WHAT IS BEING ASKED
Output exactly the lines that run from the line with "Around the norm the" to the end of the material, both ends included, and no other lines.

PROVIDED DATA

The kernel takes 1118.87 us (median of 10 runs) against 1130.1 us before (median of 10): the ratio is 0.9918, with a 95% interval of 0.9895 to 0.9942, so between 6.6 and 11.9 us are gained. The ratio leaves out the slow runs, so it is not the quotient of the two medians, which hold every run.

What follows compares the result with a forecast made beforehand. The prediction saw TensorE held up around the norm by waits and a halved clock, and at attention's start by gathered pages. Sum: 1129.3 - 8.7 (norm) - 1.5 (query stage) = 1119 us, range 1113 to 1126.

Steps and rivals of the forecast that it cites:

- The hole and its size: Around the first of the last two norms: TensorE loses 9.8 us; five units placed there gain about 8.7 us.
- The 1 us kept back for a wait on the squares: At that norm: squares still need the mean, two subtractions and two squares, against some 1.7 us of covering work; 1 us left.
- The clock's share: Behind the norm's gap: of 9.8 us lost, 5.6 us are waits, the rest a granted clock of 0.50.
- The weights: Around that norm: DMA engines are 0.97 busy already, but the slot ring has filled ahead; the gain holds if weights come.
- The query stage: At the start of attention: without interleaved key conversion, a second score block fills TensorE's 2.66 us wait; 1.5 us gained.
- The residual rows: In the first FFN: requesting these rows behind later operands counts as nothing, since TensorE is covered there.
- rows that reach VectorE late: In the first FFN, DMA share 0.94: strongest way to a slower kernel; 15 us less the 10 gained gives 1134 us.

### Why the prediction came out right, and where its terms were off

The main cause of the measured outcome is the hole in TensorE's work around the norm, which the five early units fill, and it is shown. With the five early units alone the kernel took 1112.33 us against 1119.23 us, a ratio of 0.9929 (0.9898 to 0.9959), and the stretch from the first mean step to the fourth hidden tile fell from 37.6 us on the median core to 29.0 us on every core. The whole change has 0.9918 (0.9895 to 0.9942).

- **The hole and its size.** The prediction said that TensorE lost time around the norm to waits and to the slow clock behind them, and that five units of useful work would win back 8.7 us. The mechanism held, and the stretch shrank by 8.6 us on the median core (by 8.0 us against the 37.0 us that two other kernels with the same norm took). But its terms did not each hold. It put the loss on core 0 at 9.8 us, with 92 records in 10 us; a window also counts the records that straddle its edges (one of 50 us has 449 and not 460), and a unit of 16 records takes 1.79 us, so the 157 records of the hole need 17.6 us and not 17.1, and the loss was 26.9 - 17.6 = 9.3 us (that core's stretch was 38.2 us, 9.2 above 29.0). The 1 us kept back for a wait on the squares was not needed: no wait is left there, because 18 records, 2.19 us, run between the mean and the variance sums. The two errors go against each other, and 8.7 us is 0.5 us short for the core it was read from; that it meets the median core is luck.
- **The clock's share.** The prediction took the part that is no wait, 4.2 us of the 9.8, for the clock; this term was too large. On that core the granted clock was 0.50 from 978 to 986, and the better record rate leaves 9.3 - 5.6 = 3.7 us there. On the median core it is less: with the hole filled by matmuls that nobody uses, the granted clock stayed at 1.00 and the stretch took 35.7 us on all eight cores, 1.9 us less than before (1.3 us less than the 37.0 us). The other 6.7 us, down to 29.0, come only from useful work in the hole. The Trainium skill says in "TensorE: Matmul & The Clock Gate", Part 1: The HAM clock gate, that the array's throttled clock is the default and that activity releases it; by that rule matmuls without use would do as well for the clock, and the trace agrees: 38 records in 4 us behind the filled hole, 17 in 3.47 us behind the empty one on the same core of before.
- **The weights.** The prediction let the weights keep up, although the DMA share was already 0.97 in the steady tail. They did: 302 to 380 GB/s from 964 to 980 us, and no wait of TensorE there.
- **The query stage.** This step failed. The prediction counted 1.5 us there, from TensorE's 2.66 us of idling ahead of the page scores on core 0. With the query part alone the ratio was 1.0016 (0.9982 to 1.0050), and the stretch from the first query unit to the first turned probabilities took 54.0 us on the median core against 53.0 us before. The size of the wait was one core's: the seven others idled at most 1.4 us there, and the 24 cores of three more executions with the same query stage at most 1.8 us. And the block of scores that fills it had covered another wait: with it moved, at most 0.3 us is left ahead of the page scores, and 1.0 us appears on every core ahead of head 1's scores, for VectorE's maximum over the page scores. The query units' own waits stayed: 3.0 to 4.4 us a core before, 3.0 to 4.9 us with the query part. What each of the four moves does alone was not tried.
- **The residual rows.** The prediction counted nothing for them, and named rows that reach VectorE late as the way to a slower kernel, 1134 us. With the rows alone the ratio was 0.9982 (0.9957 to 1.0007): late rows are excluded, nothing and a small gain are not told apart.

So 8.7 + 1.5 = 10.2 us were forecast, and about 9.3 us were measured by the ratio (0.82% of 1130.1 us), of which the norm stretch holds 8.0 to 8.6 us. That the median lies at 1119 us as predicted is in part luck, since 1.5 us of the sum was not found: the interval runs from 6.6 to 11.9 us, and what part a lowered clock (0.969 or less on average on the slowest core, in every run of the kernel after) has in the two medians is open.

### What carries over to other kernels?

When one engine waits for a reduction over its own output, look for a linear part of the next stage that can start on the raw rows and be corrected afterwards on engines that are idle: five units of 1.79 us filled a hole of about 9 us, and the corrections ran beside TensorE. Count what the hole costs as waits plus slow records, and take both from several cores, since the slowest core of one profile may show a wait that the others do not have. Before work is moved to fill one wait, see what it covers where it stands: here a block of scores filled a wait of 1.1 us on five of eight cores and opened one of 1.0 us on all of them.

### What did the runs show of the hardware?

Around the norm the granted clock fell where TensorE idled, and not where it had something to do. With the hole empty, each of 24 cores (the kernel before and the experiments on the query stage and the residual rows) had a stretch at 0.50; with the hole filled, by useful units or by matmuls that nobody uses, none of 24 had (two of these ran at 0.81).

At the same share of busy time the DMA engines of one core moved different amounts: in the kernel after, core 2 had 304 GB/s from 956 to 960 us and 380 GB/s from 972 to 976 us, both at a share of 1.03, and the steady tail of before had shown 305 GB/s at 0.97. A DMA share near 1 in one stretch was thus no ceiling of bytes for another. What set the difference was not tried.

EXERCISE SOLUTION
Around the norm the granted clock fell where TensorE idled, and not where it had something to do. With the hole empty, each of 24 cores (the kernel before and the experiments on the query stage and the residual rows) had a stretch at 0.50; with the hole filled, by useful units or by matmuls that nobody uses, none of 24 had (two of these ran at 0.81).

At the same share of busy time the DMA engines of one core moved different amounts: in the kernel after, core 2 had 304 GB/s from 956 to 960 us and 380 GB/s from 972 to 976 us, both at a share of 1.03, and the steady tail of before had shown 305 GB/s at 0.97. A DMA share near 1 in one stretch was thus no ceiling of bytes for another. What set the difference was not tried.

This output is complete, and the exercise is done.